-- SOURCE MATERIAL follows --

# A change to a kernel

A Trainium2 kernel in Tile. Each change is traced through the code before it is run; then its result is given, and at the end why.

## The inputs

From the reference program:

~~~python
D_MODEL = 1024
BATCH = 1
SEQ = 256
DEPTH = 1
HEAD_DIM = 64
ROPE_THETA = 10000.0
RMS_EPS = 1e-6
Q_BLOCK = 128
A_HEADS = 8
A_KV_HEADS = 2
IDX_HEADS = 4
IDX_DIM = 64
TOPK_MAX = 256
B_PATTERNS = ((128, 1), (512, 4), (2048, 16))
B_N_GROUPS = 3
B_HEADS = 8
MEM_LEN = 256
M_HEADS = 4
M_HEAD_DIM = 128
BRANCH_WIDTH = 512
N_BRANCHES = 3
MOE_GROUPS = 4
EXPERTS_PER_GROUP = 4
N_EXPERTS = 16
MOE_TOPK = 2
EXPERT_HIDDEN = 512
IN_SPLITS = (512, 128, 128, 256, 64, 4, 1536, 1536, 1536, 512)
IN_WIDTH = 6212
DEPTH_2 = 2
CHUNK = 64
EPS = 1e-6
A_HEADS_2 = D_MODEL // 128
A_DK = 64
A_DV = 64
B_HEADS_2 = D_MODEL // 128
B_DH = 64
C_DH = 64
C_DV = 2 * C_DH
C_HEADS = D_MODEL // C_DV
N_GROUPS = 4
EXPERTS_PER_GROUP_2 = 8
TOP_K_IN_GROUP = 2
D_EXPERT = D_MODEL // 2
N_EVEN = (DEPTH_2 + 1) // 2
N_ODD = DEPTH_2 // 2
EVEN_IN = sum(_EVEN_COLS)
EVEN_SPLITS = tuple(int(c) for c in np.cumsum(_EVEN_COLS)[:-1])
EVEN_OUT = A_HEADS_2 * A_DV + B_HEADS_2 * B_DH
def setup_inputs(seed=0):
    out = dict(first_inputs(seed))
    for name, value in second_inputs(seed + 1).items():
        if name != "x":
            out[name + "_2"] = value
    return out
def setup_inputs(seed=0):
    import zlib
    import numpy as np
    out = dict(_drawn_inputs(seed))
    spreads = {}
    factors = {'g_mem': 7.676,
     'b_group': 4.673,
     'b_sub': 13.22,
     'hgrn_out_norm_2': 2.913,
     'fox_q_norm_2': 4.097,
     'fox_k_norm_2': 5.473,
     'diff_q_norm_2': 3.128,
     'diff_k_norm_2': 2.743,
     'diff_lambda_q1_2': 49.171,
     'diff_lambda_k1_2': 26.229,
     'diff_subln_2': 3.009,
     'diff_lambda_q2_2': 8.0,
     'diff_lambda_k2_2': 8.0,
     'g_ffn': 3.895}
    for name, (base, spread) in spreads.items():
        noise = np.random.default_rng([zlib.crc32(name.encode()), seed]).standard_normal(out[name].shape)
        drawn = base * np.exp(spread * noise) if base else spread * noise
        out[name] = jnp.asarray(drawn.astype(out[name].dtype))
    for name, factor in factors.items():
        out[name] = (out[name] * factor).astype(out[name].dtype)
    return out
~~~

-- SOURCE MATERIAL concluded --

§ WHAT THE TASK REQUIRES:
Write out each line of the data above again, exactly as given.

§ OUTPUT OF THE TASK:
# A change to a kernel

A Trainium2 kernel in Tile. Each change is traced through the code before it is run; then its result is given, and at the end why.

## The inputs

From the reference program:

~~~python
D_MODEL = 1024
BATCH = 1
SEQ = 256
DEPTH = 1
HEAD_DIM = 64
ROPE_THETA = 10000.0
RMS_EPS = 1e-6
Q_BLOCK = 128
A_HEADS = 8
A_KV_HEADS = 2
IDX_HEADS = 4
IDX_DIM = 64
TOPK_MAX = 256
B_PATTERNS = ((128, 1), (512, 4), (2048, 16))
B_N_GROUPS = 3
B_HEADS = 8
MEM_LEN = 256
M_HEADS = 4
M_HEAD_DIM = 128
BRANCH_WIDTH = 512
N_BRANCHES = 3
MOE_GROUPS = 4
EXPERTS_PER_GROUP = 4
N_EXPERTS = 16
MOE_TOPK = 2
EXPERT_HIDDEN = 512
IN_SPLITS = (512, 128, 128, 256, 64, 4, 1536, 1536, 1536, 512)
IN_WIDTH = 6212
DEPTH_2 = 2
CHUNK = 64
EPS = 1e-6
A_HEADS_2 = D_MODEL // 128
A_DK = 64
A_DV = 64
B_HEADS_2 = D_MODEL // 128
B_DH = 64
C_DH = 64
C_DV = 2 * C_DH
C_HEADS = D_MODEL // C_DV
N_GROUPS = 4
EXPERTS_PER_GROUP_2 = 8
TOP_K_IN_GROUP = 2
D_EXPERT = D_MODEL // 2
N_EVEN = (DEPTH_2 + 1) // 2
N_ODD = DEPTH_2 // 2
EVEN_IN = sum(_EVEN_COLS)
EVEN_SPLITS = tuple(int(c) for c in np.cumsum(_EVEN_COLS)[:-1])
EVEN_OUT = A_HEADS_2 * A_DV + B_HEADS_2 * B_DH
def setup_inputs(seed=0):
    out = dict(first_inputs(seed))
    for name, value in second_inputs(seed + 1).items():
        if name != "x":
            out[name + "_2"] = value
    return out
def setup_inputs(seed=0):
    import zlib
    import numpy as np
    out = dict(_drawn_inputs(seed))
    spreads = {}
    factors = {'g_mem': 7.676,
     'b_group': 4.673,
     'b_sub': 13.22,
     'hgrn_out_norm_2': 2.913,
     'fox_q_norm_2': 4.097,
     'fox_k_norm_2': 5.473,
     'diff_q_norm_2': 3.128,
     'diff_k_norm_2': 2.743,
     'diff_lambda_q1_2': 49.171,
     'diff_lambda_k1_2': 26.229,
     'diff_subln_2': 3.009,
     'diff_lambda_q2_2': 8.0,
     'diff_lambda_k2_2': 8.0,
     'g_ffn': 3.895}
    for name, (base, spread) in spreads.items():
        noise = np.random.default_rng([zlib.crc32(name.encode()), seed]).standard_normal(out[name].shape)
        drawn = base * np.exp(spread * noise) if base else spread * noise
        out[name] = jnp.asarray(drawn.astype(out[name].dtype))
    for name, factor in factors.items():
        out[name] = (out[name] * factor).astype(out[name].dtype)
    return out
~~~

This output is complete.